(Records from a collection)
┌────────

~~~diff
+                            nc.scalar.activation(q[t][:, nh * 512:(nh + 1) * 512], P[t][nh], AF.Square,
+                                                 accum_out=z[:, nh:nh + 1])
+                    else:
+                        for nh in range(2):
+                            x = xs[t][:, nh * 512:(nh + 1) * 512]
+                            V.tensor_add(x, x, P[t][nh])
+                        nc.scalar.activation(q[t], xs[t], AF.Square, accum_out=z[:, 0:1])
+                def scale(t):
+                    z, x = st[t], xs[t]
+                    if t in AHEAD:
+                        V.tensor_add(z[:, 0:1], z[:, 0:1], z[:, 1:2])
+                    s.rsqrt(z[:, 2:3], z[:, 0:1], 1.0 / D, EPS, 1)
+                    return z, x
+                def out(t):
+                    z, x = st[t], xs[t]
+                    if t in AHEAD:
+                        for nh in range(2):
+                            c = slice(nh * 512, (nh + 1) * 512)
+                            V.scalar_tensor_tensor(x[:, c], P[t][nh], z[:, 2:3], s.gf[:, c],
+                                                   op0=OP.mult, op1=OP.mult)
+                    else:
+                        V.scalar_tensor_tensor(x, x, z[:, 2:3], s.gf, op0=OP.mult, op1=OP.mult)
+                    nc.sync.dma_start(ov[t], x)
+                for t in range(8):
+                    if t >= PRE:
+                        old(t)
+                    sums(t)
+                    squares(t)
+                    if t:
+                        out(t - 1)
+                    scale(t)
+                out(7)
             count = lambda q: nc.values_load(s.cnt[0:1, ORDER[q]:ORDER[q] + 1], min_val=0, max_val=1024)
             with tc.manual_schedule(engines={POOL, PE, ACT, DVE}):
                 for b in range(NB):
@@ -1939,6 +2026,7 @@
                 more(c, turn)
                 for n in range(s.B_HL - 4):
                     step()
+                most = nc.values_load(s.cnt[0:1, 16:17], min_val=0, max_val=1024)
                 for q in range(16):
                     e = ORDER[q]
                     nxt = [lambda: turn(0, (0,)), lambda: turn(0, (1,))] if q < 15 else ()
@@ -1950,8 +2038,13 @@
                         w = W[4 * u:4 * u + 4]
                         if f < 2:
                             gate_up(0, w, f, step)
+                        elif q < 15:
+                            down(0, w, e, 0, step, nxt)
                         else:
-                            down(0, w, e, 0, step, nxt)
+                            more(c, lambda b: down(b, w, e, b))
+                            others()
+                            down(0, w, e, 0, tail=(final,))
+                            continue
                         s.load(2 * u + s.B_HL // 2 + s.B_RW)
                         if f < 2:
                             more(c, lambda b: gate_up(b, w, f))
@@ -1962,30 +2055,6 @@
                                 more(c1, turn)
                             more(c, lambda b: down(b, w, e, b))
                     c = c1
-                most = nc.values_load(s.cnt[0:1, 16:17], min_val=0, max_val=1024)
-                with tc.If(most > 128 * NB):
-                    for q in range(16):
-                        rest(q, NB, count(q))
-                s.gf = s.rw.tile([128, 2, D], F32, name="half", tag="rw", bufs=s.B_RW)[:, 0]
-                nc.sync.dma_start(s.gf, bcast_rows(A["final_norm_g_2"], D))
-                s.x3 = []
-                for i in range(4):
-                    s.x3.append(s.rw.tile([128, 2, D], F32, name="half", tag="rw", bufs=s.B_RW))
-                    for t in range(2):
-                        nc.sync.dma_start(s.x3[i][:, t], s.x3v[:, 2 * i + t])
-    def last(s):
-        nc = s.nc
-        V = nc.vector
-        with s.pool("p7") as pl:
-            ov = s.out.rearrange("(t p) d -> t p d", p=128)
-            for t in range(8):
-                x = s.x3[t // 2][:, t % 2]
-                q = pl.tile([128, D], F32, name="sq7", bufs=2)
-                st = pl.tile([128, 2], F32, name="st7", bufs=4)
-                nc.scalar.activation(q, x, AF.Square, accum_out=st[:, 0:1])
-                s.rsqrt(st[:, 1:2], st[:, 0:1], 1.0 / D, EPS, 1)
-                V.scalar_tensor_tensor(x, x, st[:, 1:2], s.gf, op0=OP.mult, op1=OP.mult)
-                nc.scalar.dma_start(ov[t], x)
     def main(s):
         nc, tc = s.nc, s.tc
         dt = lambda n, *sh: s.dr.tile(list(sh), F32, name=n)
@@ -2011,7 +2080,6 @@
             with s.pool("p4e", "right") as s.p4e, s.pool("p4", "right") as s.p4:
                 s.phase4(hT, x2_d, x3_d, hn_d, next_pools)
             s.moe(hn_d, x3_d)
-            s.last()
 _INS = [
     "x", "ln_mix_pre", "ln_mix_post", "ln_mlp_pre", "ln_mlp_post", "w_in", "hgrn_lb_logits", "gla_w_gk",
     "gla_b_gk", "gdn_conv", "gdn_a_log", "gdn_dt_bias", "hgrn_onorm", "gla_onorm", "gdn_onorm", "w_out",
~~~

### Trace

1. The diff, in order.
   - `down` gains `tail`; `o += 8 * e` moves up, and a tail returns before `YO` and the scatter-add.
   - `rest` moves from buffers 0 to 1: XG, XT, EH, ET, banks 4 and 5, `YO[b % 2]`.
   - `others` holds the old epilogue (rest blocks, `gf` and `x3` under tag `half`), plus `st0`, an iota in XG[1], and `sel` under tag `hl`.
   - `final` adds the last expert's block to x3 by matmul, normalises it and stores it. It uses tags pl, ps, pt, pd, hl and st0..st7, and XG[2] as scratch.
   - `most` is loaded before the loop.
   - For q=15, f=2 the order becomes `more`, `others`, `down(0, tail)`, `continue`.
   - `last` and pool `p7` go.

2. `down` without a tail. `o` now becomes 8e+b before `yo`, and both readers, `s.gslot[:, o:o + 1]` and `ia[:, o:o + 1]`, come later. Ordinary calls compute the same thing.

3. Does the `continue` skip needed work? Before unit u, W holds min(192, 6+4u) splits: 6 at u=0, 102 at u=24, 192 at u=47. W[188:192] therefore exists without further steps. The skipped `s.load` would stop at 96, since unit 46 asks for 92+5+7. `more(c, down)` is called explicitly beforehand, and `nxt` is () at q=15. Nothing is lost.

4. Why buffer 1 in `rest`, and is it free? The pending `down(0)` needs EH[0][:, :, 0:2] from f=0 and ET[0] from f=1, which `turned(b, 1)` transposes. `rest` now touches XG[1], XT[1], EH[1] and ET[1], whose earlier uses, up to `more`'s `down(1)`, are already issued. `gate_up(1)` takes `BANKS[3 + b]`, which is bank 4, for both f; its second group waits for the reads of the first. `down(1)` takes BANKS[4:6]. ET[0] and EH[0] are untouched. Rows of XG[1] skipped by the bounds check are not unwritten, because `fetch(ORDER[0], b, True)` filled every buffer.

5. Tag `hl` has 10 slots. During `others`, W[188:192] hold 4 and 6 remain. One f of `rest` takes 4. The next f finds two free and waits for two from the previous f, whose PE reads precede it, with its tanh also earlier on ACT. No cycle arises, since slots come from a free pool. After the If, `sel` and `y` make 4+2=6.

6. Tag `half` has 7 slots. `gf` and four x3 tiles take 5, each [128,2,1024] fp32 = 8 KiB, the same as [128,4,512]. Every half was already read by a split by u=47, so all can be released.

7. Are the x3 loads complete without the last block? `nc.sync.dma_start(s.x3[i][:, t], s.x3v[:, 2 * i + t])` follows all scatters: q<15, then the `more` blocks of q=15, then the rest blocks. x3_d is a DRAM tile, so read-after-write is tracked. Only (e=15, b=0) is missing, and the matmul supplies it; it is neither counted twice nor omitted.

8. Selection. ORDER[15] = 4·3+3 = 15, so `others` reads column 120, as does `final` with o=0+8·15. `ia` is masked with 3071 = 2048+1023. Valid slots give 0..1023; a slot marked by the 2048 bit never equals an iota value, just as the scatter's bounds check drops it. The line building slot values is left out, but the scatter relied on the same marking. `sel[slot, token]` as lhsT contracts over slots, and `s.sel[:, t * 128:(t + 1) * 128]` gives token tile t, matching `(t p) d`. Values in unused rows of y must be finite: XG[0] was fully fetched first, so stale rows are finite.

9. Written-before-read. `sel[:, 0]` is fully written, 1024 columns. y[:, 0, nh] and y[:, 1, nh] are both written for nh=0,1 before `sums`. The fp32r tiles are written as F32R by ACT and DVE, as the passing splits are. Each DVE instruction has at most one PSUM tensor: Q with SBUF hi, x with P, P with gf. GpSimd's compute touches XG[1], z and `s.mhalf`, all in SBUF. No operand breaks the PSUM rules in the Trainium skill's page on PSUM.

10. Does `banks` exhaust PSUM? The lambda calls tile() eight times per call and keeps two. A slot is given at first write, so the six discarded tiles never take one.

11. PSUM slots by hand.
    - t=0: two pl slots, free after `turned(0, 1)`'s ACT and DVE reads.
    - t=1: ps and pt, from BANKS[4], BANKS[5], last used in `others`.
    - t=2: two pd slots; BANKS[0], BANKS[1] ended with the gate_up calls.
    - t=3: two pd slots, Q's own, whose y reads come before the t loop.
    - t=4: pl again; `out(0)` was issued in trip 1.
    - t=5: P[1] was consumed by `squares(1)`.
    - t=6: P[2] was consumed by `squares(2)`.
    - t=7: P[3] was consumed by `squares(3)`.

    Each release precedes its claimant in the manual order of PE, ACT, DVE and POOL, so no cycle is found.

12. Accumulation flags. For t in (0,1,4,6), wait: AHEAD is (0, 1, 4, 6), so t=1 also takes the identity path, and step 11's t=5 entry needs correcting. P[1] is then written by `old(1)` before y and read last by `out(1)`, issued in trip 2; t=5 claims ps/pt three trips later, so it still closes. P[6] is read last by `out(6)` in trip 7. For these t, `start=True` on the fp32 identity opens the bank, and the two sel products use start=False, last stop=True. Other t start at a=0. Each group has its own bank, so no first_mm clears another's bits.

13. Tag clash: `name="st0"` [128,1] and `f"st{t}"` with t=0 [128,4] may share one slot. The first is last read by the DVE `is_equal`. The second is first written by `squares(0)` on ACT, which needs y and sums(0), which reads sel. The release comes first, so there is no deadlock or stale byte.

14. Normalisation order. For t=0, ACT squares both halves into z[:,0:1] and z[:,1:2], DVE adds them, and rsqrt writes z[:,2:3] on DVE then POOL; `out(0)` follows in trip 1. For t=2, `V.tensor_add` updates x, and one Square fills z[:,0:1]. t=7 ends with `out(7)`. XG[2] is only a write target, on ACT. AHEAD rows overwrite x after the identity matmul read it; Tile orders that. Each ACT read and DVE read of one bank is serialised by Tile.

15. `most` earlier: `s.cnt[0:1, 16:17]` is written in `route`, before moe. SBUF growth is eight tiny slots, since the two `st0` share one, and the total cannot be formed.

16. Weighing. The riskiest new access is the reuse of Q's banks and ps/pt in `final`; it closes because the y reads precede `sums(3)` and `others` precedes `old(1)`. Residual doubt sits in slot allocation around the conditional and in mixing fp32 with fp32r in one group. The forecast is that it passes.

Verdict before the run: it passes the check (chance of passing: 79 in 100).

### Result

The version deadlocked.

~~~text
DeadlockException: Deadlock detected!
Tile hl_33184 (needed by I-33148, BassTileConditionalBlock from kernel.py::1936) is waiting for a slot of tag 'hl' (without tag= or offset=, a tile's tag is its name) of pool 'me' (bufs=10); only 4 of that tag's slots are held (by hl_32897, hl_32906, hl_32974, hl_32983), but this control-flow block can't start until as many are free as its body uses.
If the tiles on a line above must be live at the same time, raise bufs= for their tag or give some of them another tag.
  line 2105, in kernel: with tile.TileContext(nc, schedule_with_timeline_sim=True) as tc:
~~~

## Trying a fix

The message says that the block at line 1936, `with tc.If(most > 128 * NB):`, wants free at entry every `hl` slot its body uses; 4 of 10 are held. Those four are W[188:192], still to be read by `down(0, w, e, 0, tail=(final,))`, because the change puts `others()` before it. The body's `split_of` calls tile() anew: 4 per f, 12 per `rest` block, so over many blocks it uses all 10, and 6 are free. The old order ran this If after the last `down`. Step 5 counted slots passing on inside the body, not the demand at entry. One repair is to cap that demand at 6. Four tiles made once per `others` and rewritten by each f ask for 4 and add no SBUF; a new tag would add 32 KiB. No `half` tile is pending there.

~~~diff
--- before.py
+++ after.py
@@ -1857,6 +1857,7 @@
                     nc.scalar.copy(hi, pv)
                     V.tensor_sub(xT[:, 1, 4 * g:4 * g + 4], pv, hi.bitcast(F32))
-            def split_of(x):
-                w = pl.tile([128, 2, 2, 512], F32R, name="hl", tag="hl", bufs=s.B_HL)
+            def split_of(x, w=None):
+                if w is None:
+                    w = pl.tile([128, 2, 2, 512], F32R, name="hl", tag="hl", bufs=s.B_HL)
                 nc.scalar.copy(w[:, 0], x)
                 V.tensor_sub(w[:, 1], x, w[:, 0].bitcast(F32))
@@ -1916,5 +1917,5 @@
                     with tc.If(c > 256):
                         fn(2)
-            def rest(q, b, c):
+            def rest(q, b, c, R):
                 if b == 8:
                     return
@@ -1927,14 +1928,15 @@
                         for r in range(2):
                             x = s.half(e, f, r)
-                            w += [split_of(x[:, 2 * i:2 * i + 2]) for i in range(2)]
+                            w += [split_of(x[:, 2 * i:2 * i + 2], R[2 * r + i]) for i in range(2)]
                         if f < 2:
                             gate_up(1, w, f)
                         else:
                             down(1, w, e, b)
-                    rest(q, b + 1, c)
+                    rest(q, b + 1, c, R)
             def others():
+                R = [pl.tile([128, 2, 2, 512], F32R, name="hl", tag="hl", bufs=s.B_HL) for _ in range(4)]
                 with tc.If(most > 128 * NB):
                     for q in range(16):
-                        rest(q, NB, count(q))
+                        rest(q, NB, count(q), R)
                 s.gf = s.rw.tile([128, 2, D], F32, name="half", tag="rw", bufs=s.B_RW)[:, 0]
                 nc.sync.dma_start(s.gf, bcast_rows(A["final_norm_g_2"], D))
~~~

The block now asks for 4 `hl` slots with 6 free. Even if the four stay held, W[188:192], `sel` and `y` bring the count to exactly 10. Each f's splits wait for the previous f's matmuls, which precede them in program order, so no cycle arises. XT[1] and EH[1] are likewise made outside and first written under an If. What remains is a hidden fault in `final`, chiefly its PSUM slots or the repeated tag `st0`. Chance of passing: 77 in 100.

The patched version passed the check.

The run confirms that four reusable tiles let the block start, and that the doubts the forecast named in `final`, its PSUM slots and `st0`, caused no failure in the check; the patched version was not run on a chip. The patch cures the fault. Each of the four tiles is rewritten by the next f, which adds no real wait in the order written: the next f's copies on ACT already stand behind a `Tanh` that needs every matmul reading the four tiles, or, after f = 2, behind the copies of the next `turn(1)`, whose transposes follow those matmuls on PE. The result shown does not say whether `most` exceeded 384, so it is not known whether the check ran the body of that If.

└────────

Exact duplication is required for the lines above, from the line that contains "The version deadlocked." to the line that contains "line 2105, in", inclusive; omit all others.

The version deadlocked.

~~~text
DeadlockException: Deadlock detected!
Tile hl_33184 (needed by I-33148, BassTileConditionalBlock from kernel.py::1936) is waiting for a slot of tag 'hl' (without tag= or offset=, a tile's tag is its name) of pool 'me' (bufs=10); only 4 of that tag's slots are held (by hl_32897, hl_32906, hl_32974, hl_32983), but this control-flow block can't start until as many are free as its body uses.
If the tiles on a line above must be live at the same time, raise bufs= for their tag or give some of them another tag.
  line 2105, in kernel: with tile.TileContext(nc, schedule_with_timeline_sim=True) as tc:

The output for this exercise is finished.